[Stored entries]
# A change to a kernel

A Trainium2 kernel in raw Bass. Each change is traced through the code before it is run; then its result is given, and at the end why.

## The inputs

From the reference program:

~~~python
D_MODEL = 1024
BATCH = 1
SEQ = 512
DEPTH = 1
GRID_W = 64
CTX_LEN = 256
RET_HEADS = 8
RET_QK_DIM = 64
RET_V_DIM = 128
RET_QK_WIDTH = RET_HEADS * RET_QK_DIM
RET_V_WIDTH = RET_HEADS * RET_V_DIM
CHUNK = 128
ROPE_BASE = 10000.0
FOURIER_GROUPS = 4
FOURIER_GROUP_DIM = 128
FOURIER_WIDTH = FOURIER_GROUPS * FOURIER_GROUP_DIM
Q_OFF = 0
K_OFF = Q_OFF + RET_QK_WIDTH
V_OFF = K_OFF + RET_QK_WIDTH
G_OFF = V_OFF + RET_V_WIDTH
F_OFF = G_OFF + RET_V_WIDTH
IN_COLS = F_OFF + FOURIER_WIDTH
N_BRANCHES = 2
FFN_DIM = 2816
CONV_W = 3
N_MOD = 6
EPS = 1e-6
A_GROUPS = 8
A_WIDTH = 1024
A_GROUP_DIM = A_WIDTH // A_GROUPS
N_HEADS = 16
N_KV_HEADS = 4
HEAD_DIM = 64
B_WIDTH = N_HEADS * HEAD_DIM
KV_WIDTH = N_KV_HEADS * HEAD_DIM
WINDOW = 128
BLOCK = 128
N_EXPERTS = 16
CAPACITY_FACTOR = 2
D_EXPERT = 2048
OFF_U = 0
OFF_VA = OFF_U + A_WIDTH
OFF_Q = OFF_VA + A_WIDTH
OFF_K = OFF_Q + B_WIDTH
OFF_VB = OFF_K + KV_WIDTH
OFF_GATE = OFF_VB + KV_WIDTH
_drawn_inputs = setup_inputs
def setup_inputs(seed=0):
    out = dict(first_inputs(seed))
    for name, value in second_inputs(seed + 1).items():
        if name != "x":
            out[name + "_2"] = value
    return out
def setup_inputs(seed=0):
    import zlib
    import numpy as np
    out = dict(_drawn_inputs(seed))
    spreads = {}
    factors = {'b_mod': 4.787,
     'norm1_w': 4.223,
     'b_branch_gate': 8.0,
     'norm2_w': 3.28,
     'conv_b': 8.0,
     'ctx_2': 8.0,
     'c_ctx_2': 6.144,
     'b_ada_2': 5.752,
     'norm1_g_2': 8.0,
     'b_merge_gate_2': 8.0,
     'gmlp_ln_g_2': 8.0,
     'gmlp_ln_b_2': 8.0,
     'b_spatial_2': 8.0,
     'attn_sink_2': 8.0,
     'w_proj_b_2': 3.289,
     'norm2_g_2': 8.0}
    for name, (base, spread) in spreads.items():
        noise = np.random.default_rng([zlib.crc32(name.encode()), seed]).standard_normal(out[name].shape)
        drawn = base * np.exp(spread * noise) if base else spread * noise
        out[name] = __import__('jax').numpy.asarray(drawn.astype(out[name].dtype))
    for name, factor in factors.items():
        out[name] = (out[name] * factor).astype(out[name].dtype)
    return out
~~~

**Requirement:**
Above are the entries. Copy exactly the part that opens with the line containing "F_OFF = G_OFF + RET_V_WIDTH" and closes with the line containing "KV_WIDTH = N_KV_HEADS * HEAD_DIM", and no more.

**Task solution:**
F_OFF = G_OFF + RET_V_WIDTH
IN_COLS = F_OFF + FOURIER_WIDTH
N_BRANCHES = 2
FFN_DIM = 2816
CONV_W = 3
N_MOD = 6
EPS = 1e-6
A_GROUPS = 8
A_WIDTH = 1024
A_GROUP_DIM = A_WIDTH // A_GROUPS
N_HEADS = 16
N_KV_HEADS = 4
HEAD_DIM = 64
B_WIDTH = N_HEADS * HEAD_DIM
KV_WIDTH = N_KV_HEADS * HEAD_DIM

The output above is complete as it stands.